(Data entries)
=== Section Start ===
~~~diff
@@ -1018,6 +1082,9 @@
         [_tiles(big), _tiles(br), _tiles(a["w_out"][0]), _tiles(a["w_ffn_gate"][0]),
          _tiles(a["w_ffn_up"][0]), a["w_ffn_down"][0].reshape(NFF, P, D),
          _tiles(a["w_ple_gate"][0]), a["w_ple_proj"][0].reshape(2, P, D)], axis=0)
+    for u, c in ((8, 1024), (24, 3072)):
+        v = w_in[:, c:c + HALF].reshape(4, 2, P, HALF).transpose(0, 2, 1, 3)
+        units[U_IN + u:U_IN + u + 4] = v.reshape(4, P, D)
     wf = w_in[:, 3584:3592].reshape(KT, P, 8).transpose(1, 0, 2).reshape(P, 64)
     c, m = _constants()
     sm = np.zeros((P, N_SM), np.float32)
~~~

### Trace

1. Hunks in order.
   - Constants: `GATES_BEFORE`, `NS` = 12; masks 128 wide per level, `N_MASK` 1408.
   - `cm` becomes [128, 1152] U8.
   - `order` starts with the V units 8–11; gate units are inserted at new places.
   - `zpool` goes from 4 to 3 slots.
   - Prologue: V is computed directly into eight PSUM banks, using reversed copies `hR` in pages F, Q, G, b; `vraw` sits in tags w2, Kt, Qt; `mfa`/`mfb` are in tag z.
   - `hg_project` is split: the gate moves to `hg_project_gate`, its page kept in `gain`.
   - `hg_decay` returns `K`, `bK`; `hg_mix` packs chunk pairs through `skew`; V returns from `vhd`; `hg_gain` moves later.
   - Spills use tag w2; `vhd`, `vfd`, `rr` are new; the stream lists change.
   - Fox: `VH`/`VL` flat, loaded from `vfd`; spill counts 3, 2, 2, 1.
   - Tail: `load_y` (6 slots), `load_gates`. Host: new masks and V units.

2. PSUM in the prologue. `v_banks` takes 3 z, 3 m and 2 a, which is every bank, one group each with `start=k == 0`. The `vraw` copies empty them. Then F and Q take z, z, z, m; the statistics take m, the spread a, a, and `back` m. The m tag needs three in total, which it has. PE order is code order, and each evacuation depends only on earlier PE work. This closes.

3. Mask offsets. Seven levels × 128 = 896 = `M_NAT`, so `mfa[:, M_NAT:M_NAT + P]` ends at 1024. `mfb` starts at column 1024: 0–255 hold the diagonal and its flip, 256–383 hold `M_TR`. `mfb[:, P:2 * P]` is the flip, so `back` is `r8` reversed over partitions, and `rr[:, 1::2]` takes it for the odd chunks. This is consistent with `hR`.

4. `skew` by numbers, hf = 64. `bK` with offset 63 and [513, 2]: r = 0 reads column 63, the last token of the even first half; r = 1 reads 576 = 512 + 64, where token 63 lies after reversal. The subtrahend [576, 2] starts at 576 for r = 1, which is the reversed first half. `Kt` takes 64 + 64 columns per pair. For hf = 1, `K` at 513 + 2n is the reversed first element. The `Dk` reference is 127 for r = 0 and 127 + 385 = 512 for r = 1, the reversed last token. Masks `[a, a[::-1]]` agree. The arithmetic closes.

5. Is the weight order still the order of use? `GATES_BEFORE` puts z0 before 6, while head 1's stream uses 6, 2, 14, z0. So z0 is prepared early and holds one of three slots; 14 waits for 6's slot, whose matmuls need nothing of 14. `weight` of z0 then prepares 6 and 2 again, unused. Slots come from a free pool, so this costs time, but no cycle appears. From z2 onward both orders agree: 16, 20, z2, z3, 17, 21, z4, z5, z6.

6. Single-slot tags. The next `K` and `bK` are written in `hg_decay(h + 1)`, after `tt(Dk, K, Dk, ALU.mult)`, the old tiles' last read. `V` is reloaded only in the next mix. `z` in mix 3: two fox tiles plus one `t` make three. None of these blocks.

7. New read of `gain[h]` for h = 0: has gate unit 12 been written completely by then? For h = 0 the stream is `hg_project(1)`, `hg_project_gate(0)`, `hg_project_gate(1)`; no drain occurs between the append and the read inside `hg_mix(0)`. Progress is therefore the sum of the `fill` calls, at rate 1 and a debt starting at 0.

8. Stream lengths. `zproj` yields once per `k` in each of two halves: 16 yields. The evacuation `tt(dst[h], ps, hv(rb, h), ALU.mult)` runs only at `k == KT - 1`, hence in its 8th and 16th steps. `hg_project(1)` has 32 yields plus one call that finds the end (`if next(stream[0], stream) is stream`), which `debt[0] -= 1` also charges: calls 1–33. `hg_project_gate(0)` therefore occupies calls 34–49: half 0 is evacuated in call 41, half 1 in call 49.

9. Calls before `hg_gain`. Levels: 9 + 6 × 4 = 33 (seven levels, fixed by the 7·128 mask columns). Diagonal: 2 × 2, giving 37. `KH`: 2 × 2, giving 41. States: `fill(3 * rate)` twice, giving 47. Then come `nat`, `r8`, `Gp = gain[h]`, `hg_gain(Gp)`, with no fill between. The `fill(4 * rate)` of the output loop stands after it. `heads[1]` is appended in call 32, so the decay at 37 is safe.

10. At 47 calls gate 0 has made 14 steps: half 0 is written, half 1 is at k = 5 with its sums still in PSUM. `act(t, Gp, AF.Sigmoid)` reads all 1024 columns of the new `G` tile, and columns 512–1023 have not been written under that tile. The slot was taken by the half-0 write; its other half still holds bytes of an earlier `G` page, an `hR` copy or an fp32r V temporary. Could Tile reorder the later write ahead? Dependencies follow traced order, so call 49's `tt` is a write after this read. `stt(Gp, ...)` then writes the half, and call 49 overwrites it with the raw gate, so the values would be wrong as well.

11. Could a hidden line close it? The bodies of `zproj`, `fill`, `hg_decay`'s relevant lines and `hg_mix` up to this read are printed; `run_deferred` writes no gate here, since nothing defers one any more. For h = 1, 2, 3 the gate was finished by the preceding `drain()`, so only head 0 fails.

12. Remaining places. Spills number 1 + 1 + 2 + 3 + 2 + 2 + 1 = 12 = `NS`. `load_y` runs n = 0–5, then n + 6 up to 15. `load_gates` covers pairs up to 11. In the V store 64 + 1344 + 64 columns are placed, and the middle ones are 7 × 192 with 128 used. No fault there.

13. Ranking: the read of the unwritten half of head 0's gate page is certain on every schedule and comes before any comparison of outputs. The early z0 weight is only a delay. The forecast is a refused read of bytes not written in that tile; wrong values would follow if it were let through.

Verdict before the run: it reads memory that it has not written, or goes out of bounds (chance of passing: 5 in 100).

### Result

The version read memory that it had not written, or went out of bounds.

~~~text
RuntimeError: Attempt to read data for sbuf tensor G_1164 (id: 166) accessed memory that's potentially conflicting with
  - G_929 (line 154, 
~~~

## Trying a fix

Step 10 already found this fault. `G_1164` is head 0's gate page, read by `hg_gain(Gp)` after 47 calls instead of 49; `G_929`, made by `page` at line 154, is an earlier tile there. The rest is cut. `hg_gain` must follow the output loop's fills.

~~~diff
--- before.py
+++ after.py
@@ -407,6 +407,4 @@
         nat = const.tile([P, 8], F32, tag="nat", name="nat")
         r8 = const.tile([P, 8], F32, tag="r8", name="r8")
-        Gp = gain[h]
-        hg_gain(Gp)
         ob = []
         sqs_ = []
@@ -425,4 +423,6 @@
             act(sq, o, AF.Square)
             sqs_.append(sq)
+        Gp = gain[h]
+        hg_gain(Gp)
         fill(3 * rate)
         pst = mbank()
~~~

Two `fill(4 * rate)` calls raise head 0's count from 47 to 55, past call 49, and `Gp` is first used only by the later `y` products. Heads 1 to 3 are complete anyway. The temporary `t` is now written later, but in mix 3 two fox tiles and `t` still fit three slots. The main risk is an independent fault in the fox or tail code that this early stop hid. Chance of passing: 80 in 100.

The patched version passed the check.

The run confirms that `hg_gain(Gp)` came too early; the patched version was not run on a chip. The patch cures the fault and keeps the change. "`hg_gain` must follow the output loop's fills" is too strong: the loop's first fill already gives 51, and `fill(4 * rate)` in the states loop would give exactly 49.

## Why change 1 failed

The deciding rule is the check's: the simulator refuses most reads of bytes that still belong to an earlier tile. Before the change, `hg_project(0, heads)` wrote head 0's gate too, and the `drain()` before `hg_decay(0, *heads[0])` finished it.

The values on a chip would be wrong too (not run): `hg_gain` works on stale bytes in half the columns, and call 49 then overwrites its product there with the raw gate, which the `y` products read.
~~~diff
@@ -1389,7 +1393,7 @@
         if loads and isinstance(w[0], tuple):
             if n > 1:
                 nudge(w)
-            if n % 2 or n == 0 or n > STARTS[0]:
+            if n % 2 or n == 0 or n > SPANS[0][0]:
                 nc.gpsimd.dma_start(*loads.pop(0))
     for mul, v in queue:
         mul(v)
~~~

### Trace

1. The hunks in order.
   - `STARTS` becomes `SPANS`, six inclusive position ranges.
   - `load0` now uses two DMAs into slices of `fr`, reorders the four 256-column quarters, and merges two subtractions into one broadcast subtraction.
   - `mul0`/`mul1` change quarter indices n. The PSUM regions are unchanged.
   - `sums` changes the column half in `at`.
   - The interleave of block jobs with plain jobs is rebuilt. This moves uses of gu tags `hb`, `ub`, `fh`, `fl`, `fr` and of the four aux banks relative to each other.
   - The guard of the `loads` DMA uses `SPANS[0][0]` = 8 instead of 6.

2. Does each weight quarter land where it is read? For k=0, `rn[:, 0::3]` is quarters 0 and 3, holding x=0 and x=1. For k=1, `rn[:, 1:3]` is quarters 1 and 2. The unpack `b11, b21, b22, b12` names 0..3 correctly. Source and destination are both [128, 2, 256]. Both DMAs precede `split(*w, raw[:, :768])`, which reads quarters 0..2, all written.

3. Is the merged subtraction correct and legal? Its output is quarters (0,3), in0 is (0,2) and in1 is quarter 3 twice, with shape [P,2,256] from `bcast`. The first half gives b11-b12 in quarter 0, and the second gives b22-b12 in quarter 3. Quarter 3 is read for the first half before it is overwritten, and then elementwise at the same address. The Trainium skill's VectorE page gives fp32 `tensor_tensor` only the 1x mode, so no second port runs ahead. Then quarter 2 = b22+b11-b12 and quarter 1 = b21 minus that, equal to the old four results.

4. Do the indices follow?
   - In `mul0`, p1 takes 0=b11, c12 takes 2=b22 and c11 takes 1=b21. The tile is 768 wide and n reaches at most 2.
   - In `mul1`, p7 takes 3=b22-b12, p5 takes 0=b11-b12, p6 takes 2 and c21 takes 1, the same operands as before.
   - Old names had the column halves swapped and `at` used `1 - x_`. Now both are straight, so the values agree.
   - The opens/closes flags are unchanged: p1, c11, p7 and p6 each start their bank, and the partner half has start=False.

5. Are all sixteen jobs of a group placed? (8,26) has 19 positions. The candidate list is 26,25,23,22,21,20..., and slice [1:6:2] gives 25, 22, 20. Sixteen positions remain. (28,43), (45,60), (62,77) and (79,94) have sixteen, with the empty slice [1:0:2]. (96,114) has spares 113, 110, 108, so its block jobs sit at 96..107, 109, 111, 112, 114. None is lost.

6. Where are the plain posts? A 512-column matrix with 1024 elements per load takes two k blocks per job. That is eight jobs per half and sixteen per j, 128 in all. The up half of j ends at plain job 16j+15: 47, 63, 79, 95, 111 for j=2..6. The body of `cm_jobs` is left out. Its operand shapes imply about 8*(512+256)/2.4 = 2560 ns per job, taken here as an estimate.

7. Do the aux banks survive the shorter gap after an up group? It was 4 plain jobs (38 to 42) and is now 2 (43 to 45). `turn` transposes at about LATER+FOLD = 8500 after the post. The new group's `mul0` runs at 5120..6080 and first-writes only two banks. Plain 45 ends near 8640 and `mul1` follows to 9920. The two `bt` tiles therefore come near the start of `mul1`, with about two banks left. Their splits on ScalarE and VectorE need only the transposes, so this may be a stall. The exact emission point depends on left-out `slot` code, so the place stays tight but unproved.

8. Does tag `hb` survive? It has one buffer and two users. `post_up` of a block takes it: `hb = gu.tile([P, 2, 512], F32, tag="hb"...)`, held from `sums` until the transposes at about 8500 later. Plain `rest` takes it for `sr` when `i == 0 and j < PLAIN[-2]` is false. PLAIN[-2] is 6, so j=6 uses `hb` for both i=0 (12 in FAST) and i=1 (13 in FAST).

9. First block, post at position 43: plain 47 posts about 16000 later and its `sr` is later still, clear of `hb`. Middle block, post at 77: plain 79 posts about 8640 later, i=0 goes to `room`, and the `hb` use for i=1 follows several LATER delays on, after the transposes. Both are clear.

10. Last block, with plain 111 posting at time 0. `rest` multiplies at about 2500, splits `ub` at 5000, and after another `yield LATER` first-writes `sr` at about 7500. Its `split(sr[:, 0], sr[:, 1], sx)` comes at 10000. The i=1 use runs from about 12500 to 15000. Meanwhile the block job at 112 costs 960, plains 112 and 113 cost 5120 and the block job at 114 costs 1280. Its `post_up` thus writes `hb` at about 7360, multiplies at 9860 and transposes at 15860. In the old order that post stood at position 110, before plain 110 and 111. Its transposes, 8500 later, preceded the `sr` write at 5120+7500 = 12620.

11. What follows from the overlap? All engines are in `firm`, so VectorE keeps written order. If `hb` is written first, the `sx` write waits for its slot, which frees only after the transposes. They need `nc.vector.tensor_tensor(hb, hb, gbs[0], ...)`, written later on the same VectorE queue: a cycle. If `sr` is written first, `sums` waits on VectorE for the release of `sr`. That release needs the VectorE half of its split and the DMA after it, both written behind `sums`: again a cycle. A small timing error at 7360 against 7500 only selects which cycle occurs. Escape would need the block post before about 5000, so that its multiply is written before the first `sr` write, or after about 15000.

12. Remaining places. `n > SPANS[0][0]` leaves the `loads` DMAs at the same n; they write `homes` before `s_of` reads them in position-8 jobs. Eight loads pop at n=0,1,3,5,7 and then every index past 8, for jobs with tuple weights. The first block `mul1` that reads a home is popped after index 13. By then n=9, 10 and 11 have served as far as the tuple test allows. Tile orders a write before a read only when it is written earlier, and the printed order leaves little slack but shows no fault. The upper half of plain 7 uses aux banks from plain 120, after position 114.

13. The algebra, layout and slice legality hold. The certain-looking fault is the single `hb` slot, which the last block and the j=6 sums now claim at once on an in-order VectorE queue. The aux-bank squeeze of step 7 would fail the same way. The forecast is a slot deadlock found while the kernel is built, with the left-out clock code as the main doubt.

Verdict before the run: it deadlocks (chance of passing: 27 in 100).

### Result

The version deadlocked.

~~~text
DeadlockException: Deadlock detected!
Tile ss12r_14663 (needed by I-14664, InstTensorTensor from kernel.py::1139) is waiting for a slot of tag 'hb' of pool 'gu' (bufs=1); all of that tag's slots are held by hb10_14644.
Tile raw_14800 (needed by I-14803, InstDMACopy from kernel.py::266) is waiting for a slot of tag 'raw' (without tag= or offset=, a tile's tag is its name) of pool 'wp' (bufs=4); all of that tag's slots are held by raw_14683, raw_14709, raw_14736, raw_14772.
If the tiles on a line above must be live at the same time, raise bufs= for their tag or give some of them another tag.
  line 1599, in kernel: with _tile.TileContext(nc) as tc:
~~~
=== Section End ===
About this task: For this task, write out exactly the lines of the entries above, starting at the line with "reaches at most 2." and ending at the line with "5. Are all sixteen", both included, and no others.

Output of the task:
   - In `mul0`, p1 takes 0=b11, c12 takes 2=b22 and c11 takes 1=b21. The tile is 768 wide and n reaches at most 2.
   - In `mul1`, p7 takes 3=b22-b12, p5 takes 0=b11-b12, p6 takes 2 and c21 takes 1, the same operands as before.
   - Old names had the column halves swapped and `at` used `1 - x_`. Now both are straight, so the values agree.
   - The opens/closes flags are unchanged: p1, c11, p7 and p6 each start their bank, and the partner half has start=False.

5. Are all sixteen jobs of a group placed? (8,26) has 19 positions. The candidate list is 26,25,23,22,21,20..., and slice [1:6:2] gives 25, 22, 20. Sixteen positions remain. (28,43), (45,60), (62,77) and (79,94) have sixteen, with the empty slice [1:0:2]. (96,114) has spares 113, 110, 108, so its block jobs sit at 96..107, 109, 111, 112, 114. None is lost.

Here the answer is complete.